◆ EXERCISE GOAL ◆
Word for word, write out all of the data below.

Records from a collection
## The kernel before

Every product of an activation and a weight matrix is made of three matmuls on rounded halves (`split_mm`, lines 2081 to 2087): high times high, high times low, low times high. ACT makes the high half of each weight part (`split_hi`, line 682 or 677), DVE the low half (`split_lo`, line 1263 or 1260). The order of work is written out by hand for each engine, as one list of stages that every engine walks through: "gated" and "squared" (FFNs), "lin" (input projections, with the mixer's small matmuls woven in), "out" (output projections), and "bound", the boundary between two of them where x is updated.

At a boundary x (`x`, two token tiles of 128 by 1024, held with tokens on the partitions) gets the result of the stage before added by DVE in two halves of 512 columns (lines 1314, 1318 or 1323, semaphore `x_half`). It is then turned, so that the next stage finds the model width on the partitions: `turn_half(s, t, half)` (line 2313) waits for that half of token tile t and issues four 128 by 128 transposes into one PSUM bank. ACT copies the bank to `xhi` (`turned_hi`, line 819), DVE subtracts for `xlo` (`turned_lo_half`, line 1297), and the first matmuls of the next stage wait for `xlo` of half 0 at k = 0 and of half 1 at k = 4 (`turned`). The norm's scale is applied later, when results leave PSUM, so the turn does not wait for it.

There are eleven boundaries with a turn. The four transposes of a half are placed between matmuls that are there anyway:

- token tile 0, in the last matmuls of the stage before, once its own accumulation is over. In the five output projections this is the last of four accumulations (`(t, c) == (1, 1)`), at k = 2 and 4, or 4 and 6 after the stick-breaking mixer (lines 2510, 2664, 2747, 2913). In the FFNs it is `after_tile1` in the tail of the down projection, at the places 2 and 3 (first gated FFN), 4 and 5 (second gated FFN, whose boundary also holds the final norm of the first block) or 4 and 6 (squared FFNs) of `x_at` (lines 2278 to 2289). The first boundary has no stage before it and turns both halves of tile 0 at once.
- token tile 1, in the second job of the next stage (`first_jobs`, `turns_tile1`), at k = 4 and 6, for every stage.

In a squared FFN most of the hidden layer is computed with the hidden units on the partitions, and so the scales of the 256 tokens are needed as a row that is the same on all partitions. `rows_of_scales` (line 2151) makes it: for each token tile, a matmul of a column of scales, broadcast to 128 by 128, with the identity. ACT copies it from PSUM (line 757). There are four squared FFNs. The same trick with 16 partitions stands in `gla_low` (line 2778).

◆ WORKED SOLUTION ◆
## The kernel before

Every product of an activation and a weight matrix is made of three matmuls on rounded halves (`split_mm`, lines 2081 to 2087): high times high, high times low, low times high. ACT makes the high half of each weight part (`split_hi`, line 682 or 677), DVE the low half (`split_lo`, line 1263 or 1260). The order of work is written out by hand for each engine, as one list of stages that every engine walks through: "gated" and "squared" (FFNs), "lin" (input projections, with the mixer's small matmuls woven in), "out" (output projections), and "bound", the boundary between two of them where x is updated.

At a boundary x (`x`, two token tiles of 128 by 1024, held with tokens on the partitions) gets the result of the stage before added by DVE in two halves of 512 columns (lines 1314, 1318 or 1323, semaphore `x_half`). It is then turned, so that the next stage finds the model width on the partitions: `turn_half(s, t, half)` (line 2313) waits for that half of token tile t and issues four 128 by 128 transposes into one PSUM bank. ACT copies the bank to `xhi` (`turned_hi`, line 819), DVE subtracts for `xlo` (`turned_lo_half`, line 1297), and the first matmuls of the next stage wait for `xlo` of half 0 at k = 0 and of half 1 at k = 4 (`turned`). The norm's scale is applied later, when results leave PSUM, so the turn does not wait for it.

There are eleven boundaries with a turn. The four transposes of a half are placed between matmuls that are there anyway:

- token tile 0, in the last matmuls of the stage before, once its own accumulation is over. In the five output projections this is the last of four accumulations (`(t, c) == (1, 1)`), at k = 2 and 4, or 4 and 6 after the stick-breaking mixer (lines 2510, 2664, 2747, 2913). In the FFNs it is `after_tile1` in the tail of the down projection, at the places 2 and 3 (first gated FFN), 4 and 5 (second gated FFN, whose boundary also holds the final norm of the first block) or 4 and 6 (squared FFNs) of `x_at` (lines 2278 to 2289). The first boundary has no stage before it and turns both halves of tile 0 at once.
- token tile 1, in the second job of the next stage (`first_jobs`, `turns_tile1`), at k = 4 and 6, for every stage.

In a squared FFN most of the hidden layer is computed with the hidden units on the partitions, and so the scales of the 256 tokens are needed as a row that is the same on all partitions. `rows_of_scales` (line 2151) makes it: for each token tile, a matmul of a column of scales, broadcast to 128 by 128, with the identity. ACT copies it from PSUM (line 757). There are four squared FFNs. The same trick with 16 partitions stands in `gla_low` (line 2778).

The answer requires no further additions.